▸ Your assignment
Write out exactly the lines of the entries below, from the first through the line containing "core 0 I-2129: parked", and nothing beyond them.

Stored items from a collection

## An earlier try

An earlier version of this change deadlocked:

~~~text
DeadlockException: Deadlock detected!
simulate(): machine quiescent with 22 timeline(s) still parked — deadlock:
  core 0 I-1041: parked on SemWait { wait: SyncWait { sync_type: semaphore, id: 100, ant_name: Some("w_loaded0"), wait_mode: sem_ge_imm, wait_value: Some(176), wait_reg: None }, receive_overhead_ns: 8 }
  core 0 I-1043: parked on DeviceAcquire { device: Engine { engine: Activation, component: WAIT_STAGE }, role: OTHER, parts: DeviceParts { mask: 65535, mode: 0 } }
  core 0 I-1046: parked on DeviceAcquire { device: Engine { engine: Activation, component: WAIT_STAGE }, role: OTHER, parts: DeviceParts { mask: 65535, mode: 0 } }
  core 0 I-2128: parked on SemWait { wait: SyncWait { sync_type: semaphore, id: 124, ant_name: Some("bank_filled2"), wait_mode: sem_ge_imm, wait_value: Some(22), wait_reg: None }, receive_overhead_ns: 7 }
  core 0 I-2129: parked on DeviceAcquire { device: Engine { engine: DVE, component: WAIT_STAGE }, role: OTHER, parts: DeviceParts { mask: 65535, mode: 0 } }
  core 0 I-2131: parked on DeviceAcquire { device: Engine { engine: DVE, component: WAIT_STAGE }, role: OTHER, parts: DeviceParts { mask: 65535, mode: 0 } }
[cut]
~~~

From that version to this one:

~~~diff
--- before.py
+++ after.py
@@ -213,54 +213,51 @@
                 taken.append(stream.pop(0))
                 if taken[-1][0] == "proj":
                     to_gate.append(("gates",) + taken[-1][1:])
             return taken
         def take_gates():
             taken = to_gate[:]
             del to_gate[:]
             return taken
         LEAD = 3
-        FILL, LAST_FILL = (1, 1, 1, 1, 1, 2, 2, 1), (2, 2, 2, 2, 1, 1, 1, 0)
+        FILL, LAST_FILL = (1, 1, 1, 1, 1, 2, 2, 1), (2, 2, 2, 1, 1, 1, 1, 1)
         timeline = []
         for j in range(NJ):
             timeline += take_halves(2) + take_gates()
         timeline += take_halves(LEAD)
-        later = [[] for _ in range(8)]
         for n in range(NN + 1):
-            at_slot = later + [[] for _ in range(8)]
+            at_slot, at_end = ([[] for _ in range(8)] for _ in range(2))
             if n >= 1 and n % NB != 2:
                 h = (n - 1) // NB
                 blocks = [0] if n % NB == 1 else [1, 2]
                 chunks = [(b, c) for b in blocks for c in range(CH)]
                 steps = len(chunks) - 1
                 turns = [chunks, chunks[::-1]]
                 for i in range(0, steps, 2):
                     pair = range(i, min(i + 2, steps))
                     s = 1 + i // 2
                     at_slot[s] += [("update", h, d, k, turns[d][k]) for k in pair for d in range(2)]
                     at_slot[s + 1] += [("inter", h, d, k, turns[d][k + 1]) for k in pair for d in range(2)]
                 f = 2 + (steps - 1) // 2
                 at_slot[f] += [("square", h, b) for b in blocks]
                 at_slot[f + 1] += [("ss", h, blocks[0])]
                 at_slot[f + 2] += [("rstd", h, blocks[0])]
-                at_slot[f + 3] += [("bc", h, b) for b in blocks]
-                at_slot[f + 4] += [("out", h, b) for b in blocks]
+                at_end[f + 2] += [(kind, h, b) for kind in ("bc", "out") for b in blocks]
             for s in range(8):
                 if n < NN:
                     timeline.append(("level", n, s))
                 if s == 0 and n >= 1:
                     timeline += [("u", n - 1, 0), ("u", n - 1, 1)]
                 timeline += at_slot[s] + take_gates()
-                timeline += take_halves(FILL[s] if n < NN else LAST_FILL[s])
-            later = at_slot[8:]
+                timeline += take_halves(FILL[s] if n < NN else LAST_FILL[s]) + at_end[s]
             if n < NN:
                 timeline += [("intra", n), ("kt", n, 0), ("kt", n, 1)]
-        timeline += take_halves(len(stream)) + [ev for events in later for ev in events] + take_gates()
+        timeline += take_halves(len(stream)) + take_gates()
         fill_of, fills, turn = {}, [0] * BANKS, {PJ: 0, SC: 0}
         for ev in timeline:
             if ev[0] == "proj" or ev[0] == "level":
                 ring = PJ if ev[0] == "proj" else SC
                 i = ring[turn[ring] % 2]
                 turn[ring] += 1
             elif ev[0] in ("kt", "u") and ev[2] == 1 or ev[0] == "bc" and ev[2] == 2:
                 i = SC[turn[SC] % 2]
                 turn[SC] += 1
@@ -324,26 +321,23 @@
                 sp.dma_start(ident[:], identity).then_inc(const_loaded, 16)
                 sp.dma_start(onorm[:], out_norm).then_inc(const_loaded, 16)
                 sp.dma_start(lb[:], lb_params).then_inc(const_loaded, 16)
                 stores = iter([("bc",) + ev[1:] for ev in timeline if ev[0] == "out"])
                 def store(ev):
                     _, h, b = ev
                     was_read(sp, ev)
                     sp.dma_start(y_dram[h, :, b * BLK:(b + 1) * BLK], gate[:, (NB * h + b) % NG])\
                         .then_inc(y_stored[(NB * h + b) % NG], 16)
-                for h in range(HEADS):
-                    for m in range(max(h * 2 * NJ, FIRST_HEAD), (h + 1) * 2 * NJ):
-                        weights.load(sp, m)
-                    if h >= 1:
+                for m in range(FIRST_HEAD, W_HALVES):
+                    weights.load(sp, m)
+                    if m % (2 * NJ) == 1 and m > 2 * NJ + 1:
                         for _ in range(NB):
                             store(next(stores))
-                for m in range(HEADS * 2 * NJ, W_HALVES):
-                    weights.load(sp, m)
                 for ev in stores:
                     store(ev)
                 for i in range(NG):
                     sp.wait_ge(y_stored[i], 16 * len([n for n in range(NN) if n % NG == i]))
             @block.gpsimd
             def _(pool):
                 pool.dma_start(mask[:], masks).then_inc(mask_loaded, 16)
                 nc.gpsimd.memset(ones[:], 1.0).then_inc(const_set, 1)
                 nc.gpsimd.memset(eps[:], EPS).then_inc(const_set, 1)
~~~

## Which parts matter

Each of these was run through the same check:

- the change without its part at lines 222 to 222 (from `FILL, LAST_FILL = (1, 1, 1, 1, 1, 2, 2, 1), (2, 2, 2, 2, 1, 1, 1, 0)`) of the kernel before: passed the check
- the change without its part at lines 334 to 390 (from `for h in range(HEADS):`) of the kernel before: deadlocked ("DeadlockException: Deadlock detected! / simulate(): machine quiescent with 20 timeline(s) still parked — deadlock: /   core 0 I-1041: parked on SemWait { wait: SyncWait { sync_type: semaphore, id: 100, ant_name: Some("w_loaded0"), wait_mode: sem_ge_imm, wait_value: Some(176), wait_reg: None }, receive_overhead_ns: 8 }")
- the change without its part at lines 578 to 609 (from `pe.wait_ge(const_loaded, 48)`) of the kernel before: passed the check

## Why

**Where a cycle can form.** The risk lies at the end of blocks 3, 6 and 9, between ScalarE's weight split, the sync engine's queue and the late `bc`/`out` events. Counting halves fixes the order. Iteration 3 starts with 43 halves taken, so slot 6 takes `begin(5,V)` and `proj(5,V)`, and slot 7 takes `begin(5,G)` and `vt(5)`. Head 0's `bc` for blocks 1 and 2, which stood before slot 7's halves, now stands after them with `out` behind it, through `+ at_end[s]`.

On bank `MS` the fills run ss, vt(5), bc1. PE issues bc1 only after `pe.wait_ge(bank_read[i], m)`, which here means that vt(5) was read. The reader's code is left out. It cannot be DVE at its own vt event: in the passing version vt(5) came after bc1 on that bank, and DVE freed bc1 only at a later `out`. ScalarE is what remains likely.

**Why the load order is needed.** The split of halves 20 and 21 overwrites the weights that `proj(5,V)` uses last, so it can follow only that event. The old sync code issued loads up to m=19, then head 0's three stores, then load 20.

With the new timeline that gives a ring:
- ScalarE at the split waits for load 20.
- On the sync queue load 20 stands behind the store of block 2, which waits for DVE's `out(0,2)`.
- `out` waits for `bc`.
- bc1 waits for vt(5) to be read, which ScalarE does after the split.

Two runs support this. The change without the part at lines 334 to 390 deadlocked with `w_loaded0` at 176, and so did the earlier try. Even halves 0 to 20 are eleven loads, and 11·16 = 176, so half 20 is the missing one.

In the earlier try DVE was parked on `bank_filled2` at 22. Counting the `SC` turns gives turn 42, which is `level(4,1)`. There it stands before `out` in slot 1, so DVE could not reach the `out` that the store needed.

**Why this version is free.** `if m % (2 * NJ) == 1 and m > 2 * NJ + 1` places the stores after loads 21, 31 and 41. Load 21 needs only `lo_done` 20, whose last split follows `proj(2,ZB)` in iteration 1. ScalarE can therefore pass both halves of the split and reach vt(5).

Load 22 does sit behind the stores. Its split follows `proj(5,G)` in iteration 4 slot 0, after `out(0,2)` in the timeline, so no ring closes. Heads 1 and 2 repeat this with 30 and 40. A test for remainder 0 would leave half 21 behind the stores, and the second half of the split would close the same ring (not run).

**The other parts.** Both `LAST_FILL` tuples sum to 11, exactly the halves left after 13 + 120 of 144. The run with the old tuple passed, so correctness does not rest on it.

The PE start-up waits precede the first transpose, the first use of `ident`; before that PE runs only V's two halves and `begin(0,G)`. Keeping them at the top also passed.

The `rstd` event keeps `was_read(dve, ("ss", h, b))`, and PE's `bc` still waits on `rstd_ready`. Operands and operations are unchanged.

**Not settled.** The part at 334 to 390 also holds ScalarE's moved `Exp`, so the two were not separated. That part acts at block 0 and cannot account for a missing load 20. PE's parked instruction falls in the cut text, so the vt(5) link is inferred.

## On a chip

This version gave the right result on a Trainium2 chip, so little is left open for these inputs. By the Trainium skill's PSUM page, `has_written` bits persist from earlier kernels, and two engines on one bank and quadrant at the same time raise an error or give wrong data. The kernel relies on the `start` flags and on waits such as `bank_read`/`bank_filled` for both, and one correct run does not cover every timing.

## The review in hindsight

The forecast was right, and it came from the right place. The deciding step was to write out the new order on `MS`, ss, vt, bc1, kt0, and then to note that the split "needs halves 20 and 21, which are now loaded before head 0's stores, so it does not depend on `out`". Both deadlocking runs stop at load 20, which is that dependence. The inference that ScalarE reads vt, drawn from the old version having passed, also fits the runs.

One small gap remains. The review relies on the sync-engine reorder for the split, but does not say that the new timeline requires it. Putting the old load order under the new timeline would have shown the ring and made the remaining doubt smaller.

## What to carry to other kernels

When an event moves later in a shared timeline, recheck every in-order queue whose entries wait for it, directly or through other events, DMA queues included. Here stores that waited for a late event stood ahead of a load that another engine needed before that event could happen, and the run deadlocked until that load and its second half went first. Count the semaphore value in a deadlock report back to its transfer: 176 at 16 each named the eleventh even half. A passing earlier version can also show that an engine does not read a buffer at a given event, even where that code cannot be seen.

▸ Answer to this task
## An earlier try

An earlier version of this change deadlocked:

~~~text
DeadlockException: Deadlock detected!
simulate(): machine quiescent with 22 timeline(s) still parked — deadlock:
  core 0 I-1041: parked on SemWait { wait: SyncWait { sync_type: semaphore, id: 100, ant_name: Some("w_loaded0"), wait_mode: sem_ge_imm, wait_value: Some(176), wait_reg: None }, receive_overhead_ns: 8 }
  core 0 I-1043: parked on DeviceAcquire { device: Engine { engine: Activation, component: WAIT_STAGE }, role: OTHER, parts: DeviceParts { mask: 65535, mode: 0 } }
  core 0 I-1046: parked on DeviceAcquire { device: Engine { engine: Activation, component: WAIT_STAGE }, role: OTHER, parts: DeviceParts { mask: 65535, mode: 0 } }
  core 0 I-2128: parked on SemWait { wait: SyncWait { sync_type: semaphore, id: 124, ant_name: Some("bank_filled2"), wait_mode: sem_ge_imm, wait_value: Some(22), wait_reg: None }, receive_overhead_ns: 7 }
  core 0 I-2129: parked on DeviceAcquire { device: Engine { engine: DVE, component: WAIT_STAGE }, role: OTHER, parts: DeviceParts { mask: 65535, mode: 0 } }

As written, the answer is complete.